[Material to process Boundary: Start]

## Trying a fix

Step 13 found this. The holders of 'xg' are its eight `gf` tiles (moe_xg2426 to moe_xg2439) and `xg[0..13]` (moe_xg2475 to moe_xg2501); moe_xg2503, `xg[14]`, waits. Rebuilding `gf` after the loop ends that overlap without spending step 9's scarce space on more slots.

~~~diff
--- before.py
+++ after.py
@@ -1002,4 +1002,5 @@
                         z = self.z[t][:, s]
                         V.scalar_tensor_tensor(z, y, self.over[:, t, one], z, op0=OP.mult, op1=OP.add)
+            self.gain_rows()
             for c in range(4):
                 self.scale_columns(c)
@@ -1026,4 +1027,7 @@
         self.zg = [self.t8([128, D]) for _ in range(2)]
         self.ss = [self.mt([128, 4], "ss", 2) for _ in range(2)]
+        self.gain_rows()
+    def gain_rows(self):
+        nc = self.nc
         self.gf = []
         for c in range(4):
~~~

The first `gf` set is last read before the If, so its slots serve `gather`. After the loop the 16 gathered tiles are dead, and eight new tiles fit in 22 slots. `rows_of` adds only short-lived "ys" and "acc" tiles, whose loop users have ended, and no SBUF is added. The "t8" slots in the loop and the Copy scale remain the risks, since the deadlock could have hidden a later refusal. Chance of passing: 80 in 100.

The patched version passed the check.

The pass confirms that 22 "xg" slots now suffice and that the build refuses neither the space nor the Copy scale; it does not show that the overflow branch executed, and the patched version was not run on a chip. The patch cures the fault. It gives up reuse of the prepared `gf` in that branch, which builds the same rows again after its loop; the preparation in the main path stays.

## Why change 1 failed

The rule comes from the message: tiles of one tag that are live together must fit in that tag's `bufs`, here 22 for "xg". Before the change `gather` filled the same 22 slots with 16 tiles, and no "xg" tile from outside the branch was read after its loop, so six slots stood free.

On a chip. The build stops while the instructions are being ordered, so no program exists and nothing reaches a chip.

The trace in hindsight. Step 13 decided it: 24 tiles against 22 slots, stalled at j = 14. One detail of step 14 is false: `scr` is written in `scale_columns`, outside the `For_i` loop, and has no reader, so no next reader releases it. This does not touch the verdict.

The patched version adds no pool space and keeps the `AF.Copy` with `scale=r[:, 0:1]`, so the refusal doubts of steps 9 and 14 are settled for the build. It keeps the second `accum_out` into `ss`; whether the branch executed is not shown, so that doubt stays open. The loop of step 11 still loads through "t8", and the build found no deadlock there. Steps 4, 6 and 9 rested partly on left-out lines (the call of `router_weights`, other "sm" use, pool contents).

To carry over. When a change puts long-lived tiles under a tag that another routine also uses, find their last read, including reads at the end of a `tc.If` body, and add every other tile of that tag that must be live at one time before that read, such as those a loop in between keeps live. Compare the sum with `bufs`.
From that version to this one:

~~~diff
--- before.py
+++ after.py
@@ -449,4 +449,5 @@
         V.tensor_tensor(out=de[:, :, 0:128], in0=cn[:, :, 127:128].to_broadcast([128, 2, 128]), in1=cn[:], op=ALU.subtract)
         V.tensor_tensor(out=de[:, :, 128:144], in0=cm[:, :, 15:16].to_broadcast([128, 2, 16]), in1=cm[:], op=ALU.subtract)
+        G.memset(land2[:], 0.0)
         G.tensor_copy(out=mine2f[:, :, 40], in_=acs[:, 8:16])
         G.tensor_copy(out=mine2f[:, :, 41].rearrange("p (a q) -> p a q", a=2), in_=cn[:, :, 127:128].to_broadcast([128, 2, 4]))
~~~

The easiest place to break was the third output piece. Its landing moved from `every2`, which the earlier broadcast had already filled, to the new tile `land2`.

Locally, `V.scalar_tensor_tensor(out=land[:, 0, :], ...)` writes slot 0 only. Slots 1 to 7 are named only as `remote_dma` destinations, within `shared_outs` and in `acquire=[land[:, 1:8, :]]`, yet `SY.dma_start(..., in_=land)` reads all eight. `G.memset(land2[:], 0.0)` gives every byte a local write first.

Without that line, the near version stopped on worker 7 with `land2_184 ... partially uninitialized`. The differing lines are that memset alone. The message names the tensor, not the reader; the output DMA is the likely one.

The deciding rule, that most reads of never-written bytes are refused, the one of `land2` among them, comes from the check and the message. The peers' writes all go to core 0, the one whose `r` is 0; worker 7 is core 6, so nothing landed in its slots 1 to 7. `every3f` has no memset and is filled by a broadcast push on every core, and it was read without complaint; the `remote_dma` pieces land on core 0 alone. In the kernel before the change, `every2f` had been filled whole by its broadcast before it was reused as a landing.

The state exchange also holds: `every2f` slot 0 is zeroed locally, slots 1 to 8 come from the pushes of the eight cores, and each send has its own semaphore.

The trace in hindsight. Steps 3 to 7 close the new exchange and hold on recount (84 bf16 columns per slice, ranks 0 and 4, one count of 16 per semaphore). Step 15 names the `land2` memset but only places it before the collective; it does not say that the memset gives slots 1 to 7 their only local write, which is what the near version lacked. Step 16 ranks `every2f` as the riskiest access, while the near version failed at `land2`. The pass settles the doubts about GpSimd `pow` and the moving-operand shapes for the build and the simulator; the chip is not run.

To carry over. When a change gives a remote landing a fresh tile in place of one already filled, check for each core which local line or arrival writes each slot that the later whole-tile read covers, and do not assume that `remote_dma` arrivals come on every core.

[Material to process Boundary: End]

What this task involves:
What lines in the data above carry "same"? Return them all.

Result of this task:
The pass confirms that 22 "xg" slots now suffice and that the build refuses neither the space nor the Copy scale; it does not show that the overflow branch executed, and the patched version was not run on a chip. The patch cures the fault. It gives up reuse of the prepared `gf` in that branch, which builds the same rows again after its loop; the preparation in the main path stays.
The rule comes from the message: tiles of one tag that are live together must fit in that tag's `bufs`, here 22 for "xg". Before the change `gather` filled the same 22 slots with 16 tiles, and no "xg" tile from outside the branch was read after its loop, so six slots stood free.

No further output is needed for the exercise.